Exercise requirements: Go through the data and copy each line where the word "POOL" shows up.

********

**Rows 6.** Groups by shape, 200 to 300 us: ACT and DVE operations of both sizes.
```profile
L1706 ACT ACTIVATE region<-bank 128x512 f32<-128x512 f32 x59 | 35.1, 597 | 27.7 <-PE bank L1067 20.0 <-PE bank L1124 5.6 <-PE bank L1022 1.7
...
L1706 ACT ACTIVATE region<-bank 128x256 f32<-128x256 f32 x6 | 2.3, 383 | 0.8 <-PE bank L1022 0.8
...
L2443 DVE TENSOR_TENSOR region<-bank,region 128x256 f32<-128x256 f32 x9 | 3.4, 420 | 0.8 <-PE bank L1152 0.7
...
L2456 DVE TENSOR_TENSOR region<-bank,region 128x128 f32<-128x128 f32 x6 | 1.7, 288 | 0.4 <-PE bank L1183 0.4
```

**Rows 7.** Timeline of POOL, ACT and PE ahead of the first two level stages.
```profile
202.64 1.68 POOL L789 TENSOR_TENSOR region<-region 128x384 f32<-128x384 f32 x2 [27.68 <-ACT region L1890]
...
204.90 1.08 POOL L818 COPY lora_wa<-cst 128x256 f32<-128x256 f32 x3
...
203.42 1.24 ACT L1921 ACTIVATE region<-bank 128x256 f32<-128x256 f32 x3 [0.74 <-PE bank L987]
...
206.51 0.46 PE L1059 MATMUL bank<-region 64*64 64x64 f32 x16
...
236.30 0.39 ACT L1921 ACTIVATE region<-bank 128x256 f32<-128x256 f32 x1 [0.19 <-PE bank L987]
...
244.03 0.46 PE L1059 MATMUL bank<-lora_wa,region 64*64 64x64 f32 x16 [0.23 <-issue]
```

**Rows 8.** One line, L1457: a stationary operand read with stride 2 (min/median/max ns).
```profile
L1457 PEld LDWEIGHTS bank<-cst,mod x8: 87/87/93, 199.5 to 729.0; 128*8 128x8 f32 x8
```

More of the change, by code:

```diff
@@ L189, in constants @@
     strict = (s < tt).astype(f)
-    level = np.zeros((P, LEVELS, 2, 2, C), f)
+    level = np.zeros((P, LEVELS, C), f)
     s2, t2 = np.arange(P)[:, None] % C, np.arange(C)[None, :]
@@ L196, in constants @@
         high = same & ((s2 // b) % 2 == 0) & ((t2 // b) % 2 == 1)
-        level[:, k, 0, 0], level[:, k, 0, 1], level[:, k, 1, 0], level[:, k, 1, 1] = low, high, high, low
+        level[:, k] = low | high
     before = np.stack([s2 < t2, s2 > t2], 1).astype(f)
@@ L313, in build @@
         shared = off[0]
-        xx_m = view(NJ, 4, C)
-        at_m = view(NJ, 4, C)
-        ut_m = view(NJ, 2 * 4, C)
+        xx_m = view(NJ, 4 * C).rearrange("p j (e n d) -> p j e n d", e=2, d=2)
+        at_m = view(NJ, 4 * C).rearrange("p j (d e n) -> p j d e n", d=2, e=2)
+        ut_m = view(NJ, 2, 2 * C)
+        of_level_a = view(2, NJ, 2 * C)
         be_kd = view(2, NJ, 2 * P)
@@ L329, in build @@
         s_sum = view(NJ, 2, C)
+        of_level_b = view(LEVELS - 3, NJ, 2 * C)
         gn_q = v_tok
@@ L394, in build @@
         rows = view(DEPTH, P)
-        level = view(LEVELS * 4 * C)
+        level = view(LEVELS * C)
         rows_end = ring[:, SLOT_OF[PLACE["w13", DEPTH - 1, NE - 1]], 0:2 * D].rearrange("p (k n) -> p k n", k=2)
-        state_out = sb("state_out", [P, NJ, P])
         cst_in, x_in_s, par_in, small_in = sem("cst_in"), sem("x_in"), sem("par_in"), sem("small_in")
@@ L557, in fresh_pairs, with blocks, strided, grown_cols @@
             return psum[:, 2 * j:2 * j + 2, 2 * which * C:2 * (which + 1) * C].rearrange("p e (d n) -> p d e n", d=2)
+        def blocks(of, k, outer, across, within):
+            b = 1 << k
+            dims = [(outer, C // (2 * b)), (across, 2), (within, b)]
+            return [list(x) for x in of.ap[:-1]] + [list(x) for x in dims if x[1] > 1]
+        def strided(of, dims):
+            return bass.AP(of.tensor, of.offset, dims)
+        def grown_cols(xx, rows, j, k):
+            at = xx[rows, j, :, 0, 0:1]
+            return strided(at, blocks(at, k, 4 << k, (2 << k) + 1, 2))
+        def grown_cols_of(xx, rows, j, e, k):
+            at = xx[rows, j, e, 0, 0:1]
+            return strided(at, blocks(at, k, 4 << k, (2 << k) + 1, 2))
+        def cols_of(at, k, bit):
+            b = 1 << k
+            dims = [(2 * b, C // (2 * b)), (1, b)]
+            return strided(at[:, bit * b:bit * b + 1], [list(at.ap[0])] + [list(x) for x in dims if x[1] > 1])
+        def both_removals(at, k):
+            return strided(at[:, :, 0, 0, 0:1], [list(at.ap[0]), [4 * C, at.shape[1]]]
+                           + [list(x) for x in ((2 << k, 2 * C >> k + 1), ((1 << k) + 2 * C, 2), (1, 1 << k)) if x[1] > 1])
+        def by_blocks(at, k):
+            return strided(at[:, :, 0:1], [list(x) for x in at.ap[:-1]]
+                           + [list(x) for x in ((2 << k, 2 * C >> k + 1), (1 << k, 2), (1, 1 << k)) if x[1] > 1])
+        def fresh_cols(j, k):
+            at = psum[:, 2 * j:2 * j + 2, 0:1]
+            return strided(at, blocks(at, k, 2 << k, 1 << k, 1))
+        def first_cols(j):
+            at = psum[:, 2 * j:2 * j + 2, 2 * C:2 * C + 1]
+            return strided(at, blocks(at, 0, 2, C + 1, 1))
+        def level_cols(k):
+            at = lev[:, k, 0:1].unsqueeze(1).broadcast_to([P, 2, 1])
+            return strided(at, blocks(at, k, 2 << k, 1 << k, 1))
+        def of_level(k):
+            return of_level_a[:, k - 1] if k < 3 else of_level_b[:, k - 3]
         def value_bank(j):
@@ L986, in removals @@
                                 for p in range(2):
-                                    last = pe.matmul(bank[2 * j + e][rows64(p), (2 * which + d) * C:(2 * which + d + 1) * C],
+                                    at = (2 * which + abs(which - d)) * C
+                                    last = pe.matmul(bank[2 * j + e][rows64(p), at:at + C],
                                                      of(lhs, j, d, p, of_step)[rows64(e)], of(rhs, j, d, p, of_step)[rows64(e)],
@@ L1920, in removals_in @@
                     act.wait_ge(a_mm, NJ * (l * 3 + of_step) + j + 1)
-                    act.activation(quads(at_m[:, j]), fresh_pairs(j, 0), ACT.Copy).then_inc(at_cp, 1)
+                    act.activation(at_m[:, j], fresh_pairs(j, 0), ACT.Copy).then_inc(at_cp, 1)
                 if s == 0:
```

********

Answer area:
**Rows 7.** Timeline of POOL, ACT and PE ahead of the first two level stages.
202.64 1.68 POOL L789 TENSOR_TENSOR region<-region 128x384 f32<-128x384 f32 x2 [27.68 <-ACT region L1890]
204.90 1.08 POOL L818 COPY lora_wa<-cst 128x256 f32<-128x256 f32 x3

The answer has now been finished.